=== DIRECTIONS ===
Find out how many lines in the records have the string "against" in them, and state only that number.

<<<<

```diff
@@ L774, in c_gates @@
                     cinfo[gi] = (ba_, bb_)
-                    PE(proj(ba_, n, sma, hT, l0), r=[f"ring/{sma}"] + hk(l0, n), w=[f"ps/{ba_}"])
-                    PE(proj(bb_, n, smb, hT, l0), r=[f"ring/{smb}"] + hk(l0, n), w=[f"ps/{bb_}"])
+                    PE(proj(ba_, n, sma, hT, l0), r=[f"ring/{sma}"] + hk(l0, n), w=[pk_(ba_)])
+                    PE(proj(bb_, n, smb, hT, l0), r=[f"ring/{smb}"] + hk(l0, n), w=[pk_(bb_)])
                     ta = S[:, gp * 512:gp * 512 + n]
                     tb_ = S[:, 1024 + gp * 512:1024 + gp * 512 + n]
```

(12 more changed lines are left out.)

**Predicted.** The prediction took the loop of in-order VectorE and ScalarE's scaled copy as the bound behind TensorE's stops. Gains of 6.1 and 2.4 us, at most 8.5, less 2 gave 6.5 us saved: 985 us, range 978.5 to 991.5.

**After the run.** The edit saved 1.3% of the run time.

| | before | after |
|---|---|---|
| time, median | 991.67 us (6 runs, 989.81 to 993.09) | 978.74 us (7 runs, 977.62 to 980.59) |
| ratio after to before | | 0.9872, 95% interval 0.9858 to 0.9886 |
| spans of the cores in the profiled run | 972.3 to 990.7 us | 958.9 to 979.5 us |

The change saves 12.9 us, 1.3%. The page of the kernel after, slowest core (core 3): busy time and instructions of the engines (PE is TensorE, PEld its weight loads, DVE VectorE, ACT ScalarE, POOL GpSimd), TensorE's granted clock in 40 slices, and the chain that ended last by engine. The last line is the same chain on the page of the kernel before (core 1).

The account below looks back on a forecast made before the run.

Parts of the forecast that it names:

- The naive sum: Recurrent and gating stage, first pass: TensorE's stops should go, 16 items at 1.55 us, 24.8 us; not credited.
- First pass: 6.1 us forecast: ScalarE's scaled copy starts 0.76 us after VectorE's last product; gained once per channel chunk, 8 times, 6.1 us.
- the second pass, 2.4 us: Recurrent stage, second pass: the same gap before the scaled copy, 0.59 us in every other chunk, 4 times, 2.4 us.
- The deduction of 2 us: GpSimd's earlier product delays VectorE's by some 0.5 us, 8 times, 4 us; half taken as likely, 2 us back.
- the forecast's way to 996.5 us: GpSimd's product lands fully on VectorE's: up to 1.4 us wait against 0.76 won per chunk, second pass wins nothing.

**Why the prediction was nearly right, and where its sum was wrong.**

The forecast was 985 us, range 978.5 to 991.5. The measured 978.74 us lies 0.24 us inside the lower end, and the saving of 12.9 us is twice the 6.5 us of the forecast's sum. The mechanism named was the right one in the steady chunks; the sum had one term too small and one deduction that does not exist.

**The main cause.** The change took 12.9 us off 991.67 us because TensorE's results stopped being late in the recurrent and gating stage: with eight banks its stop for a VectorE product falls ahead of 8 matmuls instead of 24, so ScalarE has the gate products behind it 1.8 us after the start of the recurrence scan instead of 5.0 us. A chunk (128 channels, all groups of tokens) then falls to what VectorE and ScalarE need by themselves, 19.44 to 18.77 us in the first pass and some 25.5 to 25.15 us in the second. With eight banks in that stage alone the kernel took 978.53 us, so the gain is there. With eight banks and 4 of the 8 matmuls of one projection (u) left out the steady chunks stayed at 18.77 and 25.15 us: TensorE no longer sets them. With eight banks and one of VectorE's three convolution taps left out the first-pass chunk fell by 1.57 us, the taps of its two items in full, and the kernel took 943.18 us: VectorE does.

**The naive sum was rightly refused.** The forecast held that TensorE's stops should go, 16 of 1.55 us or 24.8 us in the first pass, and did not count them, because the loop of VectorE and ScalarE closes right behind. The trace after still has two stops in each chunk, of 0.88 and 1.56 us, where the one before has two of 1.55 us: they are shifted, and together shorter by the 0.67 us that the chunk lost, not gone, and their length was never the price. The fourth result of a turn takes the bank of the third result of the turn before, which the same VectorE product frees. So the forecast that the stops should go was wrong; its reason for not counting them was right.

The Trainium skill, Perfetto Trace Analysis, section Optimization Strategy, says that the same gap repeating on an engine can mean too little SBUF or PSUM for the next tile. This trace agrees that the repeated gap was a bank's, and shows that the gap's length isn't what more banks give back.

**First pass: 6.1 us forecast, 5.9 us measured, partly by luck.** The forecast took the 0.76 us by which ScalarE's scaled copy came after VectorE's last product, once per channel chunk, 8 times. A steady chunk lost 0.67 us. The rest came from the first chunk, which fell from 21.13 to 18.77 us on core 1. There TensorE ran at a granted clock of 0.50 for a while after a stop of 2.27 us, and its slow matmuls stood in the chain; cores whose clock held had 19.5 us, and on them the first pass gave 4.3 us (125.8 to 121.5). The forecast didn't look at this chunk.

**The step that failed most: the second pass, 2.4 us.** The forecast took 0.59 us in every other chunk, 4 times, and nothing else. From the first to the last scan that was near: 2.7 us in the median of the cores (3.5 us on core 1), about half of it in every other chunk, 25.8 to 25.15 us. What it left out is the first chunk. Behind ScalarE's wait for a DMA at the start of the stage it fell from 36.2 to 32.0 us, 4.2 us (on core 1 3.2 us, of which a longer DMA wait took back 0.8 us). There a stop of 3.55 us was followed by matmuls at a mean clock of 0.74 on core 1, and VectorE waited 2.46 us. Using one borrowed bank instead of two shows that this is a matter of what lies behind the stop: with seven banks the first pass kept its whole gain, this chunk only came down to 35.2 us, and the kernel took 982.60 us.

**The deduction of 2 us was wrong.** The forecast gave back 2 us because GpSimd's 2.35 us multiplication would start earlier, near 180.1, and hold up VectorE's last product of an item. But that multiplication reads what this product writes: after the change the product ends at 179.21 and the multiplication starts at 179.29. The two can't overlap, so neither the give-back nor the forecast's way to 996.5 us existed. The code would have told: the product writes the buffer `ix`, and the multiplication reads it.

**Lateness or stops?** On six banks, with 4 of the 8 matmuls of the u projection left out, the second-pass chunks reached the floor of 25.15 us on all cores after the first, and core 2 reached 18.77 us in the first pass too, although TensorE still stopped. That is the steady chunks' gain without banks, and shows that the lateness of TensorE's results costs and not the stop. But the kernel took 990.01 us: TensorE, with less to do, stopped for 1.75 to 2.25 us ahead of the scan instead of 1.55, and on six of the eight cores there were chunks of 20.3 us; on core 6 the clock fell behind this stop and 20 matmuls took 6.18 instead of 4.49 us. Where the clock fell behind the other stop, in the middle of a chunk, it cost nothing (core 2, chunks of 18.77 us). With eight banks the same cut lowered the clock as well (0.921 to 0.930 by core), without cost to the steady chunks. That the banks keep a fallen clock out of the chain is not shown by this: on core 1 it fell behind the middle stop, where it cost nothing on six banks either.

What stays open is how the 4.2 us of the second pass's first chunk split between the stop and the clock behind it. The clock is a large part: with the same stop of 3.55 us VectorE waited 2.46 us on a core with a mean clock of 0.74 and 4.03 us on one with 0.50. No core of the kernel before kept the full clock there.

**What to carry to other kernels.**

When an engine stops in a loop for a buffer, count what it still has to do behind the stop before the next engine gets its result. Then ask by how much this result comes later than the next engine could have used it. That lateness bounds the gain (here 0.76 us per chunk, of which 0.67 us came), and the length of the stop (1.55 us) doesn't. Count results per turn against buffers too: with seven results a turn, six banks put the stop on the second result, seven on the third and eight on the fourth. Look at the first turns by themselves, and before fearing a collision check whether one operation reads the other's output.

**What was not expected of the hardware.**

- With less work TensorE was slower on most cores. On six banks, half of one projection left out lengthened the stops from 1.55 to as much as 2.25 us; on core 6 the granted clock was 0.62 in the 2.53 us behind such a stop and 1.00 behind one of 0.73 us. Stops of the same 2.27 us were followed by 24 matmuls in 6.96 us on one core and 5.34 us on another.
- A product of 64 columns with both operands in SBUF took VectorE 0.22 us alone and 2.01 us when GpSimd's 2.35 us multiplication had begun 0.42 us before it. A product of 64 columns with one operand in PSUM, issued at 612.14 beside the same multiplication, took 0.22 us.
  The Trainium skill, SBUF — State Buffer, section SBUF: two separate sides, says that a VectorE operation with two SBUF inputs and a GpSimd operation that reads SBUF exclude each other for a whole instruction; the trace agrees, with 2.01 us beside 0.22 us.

>>>>
<<<<

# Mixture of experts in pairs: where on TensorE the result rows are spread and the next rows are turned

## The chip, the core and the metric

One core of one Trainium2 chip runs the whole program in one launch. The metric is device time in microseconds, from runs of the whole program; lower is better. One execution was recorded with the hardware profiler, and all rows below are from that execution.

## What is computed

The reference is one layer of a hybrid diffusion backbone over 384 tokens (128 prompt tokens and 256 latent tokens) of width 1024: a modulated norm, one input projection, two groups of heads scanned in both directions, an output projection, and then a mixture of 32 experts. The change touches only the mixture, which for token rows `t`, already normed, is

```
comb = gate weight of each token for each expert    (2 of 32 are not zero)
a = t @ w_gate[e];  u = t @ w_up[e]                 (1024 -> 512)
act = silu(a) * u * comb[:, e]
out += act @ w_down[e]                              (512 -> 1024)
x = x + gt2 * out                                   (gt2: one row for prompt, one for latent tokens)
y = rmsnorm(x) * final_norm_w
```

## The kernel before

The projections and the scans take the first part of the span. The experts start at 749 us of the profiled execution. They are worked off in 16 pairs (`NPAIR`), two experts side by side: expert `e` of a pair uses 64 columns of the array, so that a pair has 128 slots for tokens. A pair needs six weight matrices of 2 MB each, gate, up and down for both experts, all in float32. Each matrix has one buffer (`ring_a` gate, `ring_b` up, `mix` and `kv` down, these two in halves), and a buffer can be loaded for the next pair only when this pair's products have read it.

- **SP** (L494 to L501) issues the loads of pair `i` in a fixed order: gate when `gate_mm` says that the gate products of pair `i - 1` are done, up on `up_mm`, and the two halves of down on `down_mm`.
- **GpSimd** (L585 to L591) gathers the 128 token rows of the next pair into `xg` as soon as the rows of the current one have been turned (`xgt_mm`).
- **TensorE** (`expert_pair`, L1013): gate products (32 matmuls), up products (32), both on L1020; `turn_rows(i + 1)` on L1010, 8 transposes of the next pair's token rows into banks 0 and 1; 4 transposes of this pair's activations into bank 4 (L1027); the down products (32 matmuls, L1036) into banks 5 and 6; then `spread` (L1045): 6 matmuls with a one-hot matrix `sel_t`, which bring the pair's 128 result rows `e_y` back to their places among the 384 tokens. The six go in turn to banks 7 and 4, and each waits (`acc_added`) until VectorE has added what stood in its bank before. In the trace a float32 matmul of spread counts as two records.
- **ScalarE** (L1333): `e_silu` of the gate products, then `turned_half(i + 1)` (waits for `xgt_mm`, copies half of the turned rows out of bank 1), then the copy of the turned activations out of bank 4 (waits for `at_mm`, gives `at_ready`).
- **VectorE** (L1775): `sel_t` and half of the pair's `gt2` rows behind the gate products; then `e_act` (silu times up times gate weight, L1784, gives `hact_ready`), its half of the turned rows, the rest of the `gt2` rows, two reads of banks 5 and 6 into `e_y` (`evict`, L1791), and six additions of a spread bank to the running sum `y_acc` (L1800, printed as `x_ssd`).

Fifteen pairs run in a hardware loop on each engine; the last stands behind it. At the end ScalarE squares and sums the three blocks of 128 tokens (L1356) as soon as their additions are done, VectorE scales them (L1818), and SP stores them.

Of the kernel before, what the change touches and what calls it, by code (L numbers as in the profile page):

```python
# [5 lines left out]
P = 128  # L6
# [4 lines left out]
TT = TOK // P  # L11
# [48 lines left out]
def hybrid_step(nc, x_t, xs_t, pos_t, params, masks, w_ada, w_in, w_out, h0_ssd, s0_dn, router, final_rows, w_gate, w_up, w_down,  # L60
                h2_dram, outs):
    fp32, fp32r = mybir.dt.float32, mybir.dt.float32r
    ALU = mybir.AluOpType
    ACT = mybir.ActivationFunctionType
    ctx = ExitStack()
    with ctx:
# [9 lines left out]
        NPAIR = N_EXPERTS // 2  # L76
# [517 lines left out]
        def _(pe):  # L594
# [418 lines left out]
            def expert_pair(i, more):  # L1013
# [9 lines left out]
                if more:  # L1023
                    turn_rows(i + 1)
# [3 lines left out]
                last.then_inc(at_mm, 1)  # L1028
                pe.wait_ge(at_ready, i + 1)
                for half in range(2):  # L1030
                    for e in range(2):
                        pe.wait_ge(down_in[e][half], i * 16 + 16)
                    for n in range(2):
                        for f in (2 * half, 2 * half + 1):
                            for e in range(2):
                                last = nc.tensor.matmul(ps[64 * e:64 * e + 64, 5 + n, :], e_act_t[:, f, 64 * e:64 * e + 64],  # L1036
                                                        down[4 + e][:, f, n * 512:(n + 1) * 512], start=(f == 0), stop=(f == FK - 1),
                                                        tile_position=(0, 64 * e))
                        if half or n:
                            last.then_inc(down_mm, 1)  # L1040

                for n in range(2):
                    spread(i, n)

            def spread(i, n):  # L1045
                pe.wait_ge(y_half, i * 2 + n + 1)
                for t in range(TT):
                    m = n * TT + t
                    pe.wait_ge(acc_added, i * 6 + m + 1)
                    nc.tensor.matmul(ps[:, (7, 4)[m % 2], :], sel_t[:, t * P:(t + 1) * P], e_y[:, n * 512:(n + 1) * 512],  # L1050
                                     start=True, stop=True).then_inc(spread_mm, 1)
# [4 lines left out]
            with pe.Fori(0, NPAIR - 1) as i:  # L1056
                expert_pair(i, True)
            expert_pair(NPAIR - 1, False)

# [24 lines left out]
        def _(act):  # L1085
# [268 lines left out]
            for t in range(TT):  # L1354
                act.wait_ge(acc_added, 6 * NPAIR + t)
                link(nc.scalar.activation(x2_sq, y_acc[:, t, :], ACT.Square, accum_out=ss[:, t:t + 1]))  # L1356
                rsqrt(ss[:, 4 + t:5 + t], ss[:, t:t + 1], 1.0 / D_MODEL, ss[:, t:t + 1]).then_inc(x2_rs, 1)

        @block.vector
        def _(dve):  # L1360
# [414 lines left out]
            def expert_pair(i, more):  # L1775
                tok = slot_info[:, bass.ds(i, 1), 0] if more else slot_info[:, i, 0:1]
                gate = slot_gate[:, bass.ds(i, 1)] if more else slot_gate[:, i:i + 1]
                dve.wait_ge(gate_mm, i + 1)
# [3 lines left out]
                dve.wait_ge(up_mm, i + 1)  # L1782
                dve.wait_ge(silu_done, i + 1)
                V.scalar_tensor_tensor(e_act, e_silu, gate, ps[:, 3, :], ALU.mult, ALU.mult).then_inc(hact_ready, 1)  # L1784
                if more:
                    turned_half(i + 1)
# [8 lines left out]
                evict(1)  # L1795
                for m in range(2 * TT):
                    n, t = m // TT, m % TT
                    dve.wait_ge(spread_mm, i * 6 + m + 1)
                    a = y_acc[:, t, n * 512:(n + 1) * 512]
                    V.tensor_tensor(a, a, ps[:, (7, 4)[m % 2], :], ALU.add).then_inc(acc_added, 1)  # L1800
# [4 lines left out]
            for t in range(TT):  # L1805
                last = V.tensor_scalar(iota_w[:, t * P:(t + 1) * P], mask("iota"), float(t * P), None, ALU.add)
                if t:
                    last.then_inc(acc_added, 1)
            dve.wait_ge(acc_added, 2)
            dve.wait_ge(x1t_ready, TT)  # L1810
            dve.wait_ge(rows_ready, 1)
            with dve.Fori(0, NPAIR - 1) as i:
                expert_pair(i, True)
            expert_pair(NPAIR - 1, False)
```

>>>>

=== COMPLETED EXERCISE ===
2